▶ [THE TASK] Where in the records does the word "page" appear? Copy each line that holds it.

Records excerpted from a collection:
━━━━━━
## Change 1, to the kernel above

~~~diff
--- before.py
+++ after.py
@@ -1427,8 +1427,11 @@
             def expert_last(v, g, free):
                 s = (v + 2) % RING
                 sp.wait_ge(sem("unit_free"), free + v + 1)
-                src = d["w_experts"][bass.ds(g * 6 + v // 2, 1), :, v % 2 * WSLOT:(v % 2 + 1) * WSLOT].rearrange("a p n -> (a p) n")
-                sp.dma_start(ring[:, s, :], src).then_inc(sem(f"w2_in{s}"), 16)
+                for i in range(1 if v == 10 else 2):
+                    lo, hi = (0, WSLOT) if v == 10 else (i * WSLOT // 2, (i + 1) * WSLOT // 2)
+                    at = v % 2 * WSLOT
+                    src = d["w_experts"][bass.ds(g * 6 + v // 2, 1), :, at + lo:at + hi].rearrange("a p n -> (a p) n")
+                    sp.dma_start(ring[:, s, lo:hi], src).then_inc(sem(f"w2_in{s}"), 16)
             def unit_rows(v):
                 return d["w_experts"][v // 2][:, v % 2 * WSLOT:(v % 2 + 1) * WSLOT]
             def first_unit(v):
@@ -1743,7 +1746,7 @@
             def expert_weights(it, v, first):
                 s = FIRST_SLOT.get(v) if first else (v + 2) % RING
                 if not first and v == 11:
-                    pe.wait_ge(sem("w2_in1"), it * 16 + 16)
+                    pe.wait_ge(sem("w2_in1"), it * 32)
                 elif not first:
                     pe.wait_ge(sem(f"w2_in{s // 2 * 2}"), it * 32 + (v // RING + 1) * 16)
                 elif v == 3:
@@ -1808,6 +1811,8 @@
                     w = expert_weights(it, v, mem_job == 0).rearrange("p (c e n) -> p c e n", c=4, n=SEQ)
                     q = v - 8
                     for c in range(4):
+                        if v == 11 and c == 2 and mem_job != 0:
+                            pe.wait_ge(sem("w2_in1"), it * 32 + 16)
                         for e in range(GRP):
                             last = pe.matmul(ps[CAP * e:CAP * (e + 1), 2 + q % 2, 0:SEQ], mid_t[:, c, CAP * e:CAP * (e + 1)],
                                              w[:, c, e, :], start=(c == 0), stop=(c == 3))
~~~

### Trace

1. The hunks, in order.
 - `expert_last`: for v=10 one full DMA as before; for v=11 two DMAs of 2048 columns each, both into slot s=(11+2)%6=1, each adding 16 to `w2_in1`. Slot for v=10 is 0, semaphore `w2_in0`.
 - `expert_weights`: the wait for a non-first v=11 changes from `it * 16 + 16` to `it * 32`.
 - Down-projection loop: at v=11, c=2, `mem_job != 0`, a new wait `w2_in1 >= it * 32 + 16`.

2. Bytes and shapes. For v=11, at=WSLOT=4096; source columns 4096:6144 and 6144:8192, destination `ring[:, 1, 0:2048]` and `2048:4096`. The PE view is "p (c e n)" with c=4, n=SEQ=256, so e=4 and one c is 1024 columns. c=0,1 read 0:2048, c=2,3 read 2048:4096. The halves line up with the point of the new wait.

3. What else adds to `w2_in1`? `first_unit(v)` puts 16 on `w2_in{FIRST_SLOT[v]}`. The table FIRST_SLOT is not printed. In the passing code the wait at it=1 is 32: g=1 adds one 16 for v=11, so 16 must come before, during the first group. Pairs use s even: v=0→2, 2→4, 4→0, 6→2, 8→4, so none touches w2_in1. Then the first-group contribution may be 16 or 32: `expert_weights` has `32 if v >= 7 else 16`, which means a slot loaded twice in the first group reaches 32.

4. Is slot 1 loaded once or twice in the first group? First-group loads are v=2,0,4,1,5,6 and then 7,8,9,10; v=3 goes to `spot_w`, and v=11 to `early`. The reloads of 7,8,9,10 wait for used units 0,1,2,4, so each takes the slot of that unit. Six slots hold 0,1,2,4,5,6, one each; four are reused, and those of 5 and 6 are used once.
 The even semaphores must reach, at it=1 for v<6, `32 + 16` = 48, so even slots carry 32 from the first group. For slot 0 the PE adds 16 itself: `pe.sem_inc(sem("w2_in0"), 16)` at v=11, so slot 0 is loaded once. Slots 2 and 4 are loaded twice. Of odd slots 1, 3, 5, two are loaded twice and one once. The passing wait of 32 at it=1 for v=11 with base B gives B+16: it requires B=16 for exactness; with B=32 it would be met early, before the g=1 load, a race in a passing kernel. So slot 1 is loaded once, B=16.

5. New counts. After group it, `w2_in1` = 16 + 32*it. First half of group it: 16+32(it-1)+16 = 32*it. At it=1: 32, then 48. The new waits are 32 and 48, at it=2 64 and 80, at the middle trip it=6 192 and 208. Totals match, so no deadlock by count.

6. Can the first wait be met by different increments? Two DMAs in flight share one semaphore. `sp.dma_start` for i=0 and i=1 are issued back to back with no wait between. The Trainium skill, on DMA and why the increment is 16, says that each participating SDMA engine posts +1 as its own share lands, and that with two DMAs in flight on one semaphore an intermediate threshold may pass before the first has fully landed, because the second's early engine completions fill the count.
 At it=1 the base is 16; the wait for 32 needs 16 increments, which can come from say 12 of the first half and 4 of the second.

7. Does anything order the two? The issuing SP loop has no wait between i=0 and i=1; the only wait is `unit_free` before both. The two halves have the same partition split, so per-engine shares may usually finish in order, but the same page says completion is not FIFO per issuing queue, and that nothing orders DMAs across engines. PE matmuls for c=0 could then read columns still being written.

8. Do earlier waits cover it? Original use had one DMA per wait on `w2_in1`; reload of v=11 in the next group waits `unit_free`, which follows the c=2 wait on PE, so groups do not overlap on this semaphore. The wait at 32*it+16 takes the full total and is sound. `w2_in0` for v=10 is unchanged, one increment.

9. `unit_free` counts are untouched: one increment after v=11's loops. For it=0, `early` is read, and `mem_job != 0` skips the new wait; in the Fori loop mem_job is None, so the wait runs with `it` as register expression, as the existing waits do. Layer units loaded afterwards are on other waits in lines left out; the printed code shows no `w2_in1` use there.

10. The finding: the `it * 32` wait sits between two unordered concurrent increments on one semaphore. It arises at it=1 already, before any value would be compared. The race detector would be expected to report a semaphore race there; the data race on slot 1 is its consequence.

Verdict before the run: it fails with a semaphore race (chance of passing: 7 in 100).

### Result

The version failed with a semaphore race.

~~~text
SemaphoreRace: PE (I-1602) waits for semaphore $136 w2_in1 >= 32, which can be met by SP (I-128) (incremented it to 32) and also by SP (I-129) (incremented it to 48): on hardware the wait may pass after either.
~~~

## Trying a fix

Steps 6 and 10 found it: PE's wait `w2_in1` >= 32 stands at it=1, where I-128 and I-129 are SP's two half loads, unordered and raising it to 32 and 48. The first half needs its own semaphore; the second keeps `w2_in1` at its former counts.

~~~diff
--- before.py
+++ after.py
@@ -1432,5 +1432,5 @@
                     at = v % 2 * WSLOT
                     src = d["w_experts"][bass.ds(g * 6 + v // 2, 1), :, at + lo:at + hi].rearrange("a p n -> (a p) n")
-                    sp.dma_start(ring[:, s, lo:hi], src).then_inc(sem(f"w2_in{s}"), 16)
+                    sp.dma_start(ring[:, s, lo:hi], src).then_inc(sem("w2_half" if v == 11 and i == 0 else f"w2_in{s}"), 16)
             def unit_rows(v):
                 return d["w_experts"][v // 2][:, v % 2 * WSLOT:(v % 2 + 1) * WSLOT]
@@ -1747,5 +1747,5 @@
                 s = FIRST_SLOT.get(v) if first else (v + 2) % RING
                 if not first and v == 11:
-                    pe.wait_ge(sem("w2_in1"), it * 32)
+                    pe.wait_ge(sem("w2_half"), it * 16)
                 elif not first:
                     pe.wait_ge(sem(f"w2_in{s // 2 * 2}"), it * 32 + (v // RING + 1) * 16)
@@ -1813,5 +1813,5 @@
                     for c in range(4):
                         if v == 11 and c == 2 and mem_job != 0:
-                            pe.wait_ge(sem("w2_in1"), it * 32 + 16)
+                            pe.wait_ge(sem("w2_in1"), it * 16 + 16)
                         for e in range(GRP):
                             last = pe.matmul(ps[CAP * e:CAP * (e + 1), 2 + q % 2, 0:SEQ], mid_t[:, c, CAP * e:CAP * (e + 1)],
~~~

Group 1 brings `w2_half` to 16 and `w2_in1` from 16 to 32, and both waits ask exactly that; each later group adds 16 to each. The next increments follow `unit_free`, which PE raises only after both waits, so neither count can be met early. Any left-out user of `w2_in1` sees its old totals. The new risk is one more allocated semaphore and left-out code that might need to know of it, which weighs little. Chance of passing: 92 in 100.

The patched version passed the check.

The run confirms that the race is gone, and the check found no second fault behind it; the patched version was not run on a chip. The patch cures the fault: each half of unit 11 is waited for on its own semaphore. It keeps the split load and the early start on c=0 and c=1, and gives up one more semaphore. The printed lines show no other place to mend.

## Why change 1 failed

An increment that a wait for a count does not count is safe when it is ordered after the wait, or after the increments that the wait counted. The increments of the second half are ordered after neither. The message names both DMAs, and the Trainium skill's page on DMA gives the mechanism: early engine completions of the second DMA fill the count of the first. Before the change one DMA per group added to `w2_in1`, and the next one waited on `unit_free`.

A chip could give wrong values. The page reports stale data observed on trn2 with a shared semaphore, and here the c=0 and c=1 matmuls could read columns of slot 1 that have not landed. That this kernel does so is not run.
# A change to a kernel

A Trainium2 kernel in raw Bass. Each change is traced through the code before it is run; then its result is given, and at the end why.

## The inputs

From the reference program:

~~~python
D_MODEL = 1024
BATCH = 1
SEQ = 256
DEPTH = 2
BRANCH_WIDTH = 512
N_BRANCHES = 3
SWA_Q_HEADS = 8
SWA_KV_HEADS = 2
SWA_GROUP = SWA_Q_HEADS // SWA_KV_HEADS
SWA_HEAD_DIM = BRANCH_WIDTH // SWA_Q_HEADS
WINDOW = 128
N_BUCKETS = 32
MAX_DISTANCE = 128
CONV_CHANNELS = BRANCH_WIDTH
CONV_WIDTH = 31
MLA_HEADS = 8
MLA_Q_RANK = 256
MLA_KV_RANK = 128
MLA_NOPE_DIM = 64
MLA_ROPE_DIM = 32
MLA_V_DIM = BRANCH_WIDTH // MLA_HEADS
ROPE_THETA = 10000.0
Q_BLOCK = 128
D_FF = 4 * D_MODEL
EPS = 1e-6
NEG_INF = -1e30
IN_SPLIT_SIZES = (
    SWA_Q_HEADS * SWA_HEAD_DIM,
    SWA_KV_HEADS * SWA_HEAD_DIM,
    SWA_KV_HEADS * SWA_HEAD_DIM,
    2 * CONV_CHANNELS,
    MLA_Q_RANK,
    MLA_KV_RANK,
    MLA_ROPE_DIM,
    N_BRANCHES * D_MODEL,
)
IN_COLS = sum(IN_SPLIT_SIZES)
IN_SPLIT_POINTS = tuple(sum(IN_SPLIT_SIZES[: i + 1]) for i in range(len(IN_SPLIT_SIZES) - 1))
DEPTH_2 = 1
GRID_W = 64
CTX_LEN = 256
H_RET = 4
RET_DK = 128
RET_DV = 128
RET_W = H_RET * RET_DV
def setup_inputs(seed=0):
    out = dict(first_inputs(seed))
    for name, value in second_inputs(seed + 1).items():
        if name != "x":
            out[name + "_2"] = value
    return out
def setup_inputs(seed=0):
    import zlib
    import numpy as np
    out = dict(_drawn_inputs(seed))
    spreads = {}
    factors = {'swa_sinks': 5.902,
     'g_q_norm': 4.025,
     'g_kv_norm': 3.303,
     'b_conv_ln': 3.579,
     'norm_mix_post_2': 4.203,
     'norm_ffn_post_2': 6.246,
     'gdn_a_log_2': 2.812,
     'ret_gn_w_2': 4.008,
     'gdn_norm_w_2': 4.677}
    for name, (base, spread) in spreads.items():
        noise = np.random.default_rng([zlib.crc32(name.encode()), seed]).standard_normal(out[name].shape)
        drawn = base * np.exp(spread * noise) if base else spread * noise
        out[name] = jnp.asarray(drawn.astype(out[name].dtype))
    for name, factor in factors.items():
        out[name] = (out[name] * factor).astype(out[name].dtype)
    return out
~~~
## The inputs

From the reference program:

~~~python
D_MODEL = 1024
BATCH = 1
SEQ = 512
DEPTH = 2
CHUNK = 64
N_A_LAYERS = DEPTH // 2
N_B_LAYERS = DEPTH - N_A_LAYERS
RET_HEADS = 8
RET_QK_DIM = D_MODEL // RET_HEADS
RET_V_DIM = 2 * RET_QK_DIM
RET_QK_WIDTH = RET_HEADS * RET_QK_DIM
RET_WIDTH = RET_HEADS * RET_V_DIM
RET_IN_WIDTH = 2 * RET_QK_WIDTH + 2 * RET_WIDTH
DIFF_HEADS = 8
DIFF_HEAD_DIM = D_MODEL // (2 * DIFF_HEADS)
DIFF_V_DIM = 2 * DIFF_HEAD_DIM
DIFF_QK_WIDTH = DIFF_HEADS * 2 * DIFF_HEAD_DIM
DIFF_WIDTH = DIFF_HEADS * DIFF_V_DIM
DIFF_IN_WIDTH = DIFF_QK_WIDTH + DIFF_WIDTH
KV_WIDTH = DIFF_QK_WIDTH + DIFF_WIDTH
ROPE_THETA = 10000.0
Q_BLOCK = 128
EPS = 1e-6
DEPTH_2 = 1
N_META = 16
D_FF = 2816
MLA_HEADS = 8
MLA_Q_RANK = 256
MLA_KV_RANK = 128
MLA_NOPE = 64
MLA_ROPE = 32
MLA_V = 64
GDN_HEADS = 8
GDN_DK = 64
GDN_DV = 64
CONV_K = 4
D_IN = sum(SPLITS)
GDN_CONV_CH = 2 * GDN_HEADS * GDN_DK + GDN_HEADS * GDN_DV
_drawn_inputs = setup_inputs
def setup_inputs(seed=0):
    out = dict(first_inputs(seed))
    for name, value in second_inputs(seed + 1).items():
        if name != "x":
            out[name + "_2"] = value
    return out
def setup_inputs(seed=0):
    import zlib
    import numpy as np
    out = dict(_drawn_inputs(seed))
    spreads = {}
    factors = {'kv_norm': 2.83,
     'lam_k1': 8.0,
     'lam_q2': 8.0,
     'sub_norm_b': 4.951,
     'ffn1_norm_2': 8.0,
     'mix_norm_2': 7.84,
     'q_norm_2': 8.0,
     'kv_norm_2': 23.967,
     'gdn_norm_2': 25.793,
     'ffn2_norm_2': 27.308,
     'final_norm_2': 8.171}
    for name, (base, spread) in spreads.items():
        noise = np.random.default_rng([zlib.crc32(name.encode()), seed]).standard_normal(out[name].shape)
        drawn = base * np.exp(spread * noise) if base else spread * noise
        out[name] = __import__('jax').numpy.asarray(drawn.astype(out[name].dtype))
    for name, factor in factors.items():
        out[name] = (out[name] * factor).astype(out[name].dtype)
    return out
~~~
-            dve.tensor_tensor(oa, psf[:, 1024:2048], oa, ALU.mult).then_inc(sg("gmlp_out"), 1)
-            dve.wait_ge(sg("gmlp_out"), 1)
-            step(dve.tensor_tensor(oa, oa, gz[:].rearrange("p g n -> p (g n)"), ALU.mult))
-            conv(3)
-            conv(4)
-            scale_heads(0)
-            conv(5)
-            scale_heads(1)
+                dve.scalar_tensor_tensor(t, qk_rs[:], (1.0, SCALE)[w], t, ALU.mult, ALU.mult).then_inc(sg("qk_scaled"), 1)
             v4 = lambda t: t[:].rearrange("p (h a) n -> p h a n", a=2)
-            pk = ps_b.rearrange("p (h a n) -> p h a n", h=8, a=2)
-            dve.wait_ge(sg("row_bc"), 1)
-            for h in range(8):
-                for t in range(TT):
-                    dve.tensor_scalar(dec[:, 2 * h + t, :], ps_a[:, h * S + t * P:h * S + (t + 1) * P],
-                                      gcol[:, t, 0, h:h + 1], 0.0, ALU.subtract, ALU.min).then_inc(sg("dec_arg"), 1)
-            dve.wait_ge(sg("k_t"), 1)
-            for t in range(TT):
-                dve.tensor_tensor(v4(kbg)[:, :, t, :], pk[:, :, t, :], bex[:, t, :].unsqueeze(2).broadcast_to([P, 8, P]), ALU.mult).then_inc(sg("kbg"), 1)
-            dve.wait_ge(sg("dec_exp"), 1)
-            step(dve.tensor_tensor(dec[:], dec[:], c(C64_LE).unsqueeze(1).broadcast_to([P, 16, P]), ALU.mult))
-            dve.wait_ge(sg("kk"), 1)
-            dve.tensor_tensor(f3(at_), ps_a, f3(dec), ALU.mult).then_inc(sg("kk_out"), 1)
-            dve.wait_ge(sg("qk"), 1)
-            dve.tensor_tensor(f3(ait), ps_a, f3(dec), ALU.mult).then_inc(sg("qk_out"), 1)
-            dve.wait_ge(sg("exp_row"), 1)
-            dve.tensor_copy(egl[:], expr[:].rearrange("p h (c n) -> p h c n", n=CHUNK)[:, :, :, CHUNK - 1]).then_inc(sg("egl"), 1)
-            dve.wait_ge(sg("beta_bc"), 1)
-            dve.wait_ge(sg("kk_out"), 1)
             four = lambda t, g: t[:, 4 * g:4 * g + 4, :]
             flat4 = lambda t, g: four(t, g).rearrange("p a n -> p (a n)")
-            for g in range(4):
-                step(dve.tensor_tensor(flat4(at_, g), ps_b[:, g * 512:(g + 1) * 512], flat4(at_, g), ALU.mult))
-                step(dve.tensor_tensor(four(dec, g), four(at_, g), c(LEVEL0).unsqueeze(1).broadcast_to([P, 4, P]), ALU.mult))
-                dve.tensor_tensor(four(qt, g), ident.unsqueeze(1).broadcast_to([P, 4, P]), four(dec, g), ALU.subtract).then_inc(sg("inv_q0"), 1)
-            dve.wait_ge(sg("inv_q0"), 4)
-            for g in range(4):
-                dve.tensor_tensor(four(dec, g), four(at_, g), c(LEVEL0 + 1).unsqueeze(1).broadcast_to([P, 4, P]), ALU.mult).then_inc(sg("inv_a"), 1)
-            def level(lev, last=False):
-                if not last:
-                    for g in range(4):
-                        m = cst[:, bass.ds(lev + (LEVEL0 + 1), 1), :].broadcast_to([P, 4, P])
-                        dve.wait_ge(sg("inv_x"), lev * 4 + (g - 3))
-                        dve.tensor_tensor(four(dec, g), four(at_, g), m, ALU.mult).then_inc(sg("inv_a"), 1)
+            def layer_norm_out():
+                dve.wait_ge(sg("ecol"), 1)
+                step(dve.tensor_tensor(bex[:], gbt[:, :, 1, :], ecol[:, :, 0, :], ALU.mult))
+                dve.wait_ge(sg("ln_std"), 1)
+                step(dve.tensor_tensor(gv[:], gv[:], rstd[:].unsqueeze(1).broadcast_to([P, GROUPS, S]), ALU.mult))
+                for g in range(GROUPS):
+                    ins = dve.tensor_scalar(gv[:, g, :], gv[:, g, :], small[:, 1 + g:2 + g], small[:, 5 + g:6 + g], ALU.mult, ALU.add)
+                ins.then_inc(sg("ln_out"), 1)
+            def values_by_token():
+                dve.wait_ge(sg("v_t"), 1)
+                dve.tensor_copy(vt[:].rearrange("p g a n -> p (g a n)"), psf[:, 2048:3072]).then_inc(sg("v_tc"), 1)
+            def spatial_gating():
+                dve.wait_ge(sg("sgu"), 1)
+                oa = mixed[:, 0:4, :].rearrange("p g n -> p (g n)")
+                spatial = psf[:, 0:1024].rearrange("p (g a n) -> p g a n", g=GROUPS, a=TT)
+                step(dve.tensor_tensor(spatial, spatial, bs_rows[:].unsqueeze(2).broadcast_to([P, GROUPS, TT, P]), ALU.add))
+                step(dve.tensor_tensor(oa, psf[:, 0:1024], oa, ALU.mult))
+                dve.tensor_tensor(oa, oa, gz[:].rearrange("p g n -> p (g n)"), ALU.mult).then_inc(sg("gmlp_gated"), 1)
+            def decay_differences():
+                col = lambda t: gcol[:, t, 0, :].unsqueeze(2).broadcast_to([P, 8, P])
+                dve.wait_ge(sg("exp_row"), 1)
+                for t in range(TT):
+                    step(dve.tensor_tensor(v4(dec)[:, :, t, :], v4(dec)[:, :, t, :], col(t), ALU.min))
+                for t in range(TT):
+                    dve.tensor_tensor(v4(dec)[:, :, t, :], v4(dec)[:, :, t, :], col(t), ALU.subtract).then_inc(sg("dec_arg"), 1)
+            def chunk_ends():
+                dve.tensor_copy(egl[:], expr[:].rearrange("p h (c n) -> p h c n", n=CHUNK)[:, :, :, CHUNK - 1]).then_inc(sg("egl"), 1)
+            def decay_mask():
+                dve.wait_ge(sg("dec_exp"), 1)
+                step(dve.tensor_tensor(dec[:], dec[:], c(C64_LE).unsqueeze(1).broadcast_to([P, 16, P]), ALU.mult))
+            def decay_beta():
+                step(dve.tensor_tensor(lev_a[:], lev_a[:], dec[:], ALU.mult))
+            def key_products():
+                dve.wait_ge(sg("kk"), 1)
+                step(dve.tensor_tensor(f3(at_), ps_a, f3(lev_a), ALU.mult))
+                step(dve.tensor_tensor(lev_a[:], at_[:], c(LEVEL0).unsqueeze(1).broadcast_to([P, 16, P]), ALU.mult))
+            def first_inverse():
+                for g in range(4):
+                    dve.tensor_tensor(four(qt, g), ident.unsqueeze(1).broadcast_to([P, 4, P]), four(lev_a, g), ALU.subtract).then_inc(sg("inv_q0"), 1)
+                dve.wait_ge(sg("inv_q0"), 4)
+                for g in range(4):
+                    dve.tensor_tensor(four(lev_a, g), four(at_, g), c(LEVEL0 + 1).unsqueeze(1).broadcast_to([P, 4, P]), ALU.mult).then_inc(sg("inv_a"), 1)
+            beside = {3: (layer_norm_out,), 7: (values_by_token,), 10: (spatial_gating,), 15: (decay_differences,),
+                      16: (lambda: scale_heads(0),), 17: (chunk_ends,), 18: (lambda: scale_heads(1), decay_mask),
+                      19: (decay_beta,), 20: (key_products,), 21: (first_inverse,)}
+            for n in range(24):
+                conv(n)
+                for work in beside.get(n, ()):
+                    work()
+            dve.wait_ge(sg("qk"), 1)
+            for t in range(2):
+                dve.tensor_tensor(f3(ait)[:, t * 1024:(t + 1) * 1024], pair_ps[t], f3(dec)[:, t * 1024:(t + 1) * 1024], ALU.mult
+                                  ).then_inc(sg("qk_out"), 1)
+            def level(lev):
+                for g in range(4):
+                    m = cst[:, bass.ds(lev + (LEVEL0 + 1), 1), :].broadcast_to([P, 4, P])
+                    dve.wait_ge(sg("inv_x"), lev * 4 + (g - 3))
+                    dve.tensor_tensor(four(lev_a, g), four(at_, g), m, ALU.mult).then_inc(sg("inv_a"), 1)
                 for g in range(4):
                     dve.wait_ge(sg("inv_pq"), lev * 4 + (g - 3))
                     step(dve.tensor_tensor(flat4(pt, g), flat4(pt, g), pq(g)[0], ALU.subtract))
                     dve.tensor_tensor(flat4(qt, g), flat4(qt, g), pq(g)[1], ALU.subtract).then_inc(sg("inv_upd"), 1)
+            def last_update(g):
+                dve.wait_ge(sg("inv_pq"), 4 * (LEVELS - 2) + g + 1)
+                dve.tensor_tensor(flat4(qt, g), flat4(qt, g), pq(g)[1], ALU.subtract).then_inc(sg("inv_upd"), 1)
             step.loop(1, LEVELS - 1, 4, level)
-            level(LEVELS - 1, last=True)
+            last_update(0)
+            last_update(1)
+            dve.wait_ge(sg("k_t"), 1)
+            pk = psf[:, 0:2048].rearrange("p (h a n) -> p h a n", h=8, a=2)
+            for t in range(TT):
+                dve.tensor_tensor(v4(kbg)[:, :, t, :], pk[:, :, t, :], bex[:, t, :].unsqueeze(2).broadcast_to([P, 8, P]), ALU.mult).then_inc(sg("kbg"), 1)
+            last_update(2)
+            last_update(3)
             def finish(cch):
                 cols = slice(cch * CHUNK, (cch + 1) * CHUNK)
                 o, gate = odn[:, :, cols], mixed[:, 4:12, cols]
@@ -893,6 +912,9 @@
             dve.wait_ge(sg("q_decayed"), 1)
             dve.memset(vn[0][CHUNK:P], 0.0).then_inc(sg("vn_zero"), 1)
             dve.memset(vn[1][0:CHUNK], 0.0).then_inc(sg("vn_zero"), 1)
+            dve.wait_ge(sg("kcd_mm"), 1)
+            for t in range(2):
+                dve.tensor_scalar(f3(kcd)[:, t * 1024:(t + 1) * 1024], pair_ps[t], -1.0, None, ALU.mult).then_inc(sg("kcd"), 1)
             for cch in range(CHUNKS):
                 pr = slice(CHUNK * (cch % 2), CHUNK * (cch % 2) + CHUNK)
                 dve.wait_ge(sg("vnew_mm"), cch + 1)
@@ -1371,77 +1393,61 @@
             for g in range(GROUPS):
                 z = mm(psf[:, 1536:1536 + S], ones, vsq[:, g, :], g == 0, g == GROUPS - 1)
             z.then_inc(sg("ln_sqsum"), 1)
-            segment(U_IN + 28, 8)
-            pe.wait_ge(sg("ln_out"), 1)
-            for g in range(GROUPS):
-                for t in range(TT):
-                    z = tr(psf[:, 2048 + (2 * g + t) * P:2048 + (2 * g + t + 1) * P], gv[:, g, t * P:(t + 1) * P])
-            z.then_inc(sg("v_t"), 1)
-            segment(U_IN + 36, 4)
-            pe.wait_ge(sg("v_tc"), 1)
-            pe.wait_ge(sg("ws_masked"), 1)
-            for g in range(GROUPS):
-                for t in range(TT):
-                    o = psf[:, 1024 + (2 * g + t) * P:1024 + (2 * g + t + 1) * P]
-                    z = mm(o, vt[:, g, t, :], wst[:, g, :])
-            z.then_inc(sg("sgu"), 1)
━━━━━━
▶ [SOLVED PROBLEM]
7. Does anything order the two? The issuing SP loop has no wait between i=0 and i=1; the only wait is `unit_free` before both. The two halves have the same partition split, so per-engine shares may usually finish in order, but the same page says completion is not FIFO per issuing queue, and that nothing orders DMAs across engines. PE matmuls for c=0 could then read columns still being written.
An increment that a wait for a count does not count is safe when it is ordered after the wait, or after the increments that the wait counted. The increments of the second half are ordered after neither. The message names both DMAs, and the Trainium skill's page on DMA gives the mechanism: early engine completions of the second DMA fill the count of the first. Before the change one DMA per group added to `w2_in1`, and the next one waited on `unit_free`.
A chip could give wrong values. The page reports stale data observed on trn2 with a shared semaphore, and here the c=0 and c=1 matmuls could read columns of slot 1 that have not landed. That this kernel does so is not run.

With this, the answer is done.